- Opening Delimiter -
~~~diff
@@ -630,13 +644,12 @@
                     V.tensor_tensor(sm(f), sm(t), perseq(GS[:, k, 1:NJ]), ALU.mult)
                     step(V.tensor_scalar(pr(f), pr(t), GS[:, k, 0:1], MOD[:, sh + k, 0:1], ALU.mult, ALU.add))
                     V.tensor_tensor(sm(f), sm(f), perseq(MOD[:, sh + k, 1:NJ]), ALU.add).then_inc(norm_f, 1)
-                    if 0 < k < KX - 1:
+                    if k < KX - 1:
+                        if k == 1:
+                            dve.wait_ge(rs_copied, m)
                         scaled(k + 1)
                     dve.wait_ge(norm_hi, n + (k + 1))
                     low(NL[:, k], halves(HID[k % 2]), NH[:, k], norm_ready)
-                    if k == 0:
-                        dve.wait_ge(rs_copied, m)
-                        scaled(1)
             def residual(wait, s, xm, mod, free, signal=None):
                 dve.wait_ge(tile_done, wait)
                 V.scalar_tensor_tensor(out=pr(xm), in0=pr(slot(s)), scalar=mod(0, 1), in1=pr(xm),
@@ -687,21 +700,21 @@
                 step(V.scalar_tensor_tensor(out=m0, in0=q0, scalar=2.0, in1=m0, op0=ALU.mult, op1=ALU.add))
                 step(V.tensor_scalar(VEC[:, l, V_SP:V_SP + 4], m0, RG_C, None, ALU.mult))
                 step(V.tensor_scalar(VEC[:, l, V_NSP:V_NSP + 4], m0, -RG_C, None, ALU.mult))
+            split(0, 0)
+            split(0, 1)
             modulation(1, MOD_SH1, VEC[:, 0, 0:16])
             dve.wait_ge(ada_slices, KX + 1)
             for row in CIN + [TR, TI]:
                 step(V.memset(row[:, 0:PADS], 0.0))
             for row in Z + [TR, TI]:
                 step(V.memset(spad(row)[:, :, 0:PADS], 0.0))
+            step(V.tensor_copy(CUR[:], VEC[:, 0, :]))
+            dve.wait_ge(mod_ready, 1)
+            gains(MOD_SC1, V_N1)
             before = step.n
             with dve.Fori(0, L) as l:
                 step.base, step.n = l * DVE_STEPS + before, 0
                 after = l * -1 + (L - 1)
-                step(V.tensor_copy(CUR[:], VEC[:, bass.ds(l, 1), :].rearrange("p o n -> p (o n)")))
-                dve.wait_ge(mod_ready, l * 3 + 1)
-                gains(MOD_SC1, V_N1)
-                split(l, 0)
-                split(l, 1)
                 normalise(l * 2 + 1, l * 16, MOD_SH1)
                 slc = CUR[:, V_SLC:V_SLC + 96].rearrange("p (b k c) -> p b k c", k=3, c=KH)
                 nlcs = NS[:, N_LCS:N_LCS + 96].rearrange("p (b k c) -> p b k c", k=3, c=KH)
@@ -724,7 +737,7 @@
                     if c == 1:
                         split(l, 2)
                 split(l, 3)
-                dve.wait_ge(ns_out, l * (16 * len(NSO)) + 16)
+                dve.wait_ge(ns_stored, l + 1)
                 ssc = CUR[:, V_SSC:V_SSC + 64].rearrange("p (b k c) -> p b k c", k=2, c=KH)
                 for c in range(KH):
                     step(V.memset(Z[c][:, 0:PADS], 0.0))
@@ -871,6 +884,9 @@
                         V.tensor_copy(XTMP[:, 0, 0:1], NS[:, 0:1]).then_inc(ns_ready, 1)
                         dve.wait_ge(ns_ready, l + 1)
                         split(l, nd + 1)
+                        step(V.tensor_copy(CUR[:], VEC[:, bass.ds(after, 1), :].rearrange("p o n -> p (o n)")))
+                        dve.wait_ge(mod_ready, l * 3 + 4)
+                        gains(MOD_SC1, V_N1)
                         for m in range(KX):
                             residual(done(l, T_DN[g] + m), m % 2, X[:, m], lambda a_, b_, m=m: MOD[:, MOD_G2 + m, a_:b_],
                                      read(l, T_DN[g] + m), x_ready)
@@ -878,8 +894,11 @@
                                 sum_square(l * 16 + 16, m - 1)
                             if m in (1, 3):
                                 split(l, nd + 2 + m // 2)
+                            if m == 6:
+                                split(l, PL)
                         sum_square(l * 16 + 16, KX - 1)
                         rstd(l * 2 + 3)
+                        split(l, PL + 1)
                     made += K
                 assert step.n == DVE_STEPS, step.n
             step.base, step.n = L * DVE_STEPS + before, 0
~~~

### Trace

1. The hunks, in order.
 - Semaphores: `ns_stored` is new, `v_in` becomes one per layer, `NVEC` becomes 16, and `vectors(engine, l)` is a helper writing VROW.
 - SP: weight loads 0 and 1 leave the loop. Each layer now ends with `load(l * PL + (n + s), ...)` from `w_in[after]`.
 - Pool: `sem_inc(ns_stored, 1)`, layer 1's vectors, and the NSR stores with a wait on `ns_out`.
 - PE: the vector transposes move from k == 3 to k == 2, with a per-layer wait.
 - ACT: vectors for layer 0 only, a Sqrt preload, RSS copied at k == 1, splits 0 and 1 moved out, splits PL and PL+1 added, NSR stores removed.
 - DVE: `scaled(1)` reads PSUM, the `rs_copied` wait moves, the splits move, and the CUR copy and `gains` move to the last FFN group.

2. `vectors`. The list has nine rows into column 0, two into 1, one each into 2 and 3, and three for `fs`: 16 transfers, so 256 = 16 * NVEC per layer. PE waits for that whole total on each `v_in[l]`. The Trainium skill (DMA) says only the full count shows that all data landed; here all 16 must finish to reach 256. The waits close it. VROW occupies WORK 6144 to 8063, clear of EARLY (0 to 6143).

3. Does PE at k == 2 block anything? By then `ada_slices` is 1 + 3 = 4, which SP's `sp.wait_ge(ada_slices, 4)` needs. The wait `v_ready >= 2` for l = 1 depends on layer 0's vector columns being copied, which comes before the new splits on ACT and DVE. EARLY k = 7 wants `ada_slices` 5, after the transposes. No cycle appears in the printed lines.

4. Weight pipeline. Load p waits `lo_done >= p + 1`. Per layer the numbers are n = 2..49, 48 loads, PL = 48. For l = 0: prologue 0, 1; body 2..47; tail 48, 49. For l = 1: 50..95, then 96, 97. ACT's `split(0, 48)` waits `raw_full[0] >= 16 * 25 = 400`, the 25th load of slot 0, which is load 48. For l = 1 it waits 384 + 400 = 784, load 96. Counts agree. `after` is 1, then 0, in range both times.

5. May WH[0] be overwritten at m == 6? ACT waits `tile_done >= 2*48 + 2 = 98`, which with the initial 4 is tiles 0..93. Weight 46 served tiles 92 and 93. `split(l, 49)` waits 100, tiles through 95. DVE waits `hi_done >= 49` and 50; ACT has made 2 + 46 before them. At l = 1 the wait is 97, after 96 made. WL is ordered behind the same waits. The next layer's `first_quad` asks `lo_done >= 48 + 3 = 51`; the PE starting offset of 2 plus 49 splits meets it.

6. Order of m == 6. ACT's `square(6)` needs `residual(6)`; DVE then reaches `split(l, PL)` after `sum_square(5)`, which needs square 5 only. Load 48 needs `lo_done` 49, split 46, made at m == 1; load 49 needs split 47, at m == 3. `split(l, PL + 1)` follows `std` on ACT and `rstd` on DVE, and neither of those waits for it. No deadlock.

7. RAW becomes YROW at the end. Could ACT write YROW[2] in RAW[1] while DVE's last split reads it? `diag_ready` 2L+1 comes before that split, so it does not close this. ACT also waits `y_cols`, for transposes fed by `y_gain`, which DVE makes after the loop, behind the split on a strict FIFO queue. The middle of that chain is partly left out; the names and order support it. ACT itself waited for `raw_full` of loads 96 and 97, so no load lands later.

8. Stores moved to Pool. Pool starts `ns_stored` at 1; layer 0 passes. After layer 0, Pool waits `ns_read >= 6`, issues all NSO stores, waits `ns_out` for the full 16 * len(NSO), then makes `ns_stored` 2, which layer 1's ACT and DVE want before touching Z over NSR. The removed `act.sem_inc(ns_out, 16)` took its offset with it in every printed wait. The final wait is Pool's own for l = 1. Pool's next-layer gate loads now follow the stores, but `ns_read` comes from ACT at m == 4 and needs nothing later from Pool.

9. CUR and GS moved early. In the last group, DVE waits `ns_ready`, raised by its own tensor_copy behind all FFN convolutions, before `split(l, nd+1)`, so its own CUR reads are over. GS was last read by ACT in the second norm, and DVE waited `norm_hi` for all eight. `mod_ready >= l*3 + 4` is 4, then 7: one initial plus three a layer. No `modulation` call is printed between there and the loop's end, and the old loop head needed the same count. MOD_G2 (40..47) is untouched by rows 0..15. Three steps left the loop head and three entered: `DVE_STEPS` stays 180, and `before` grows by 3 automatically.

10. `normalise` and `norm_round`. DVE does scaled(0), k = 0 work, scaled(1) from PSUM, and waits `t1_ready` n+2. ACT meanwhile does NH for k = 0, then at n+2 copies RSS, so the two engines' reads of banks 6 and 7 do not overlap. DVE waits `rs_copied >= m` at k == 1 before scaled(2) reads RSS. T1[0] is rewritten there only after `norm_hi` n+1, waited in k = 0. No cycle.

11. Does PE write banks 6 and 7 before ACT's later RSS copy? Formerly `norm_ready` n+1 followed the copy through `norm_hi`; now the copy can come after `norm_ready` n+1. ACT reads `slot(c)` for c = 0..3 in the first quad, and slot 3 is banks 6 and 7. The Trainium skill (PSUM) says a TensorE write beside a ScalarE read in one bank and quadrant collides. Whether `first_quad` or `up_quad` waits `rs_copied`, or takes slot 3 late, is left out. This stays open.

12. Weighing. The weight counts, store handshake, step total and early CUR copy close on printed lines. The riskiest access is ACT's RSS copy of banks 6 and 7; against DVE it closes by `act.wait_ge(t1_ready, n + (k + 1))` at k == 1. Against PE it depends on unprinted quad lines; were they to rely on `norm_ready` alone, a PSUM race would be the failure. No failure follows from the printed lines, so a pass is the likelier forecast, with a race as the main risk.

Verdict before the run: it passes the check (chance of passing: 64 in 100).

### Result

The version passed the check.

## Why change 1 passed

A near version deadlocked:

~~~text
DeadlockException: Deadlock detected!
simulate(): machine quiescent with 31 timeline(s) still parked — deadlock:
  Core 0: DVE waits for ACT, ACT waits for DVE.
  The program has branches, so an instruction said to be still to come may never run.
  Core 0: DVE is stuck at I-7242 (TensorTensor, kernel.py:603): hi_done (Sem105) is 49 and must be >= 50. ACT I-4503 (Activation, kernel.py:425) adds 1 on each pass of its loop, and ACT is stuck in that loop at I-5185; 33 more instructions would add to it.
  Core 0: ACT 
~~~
- Closing Delimiter -
Exercise details:
Write out, from the lines above, only those from the line with "1. The hunks, in order." to the line with "- PE: the vector", exactly as given, including the first and the last.

Written solution:
1. The hunks, in order.
 - Semaphores: `ns_stored` is new, `v_in` becomes one per layer, `NVEC` becomes 16, and `vectors(engine, l)` is a helper writing VROW.
 - SP: weight loads 0 and 1 leave the loop. Each layer now ends with `load(l * PL + (n + s), ...)` from `w_in[after]`.
 - Pool: `sem_inc(ns_stored, 1)`, layer 1's vectors, and the NSR stores with a wait on `ns_out`.
 - PE: the vector transposes move from k == 3 to k == 2, with a per-layer wait.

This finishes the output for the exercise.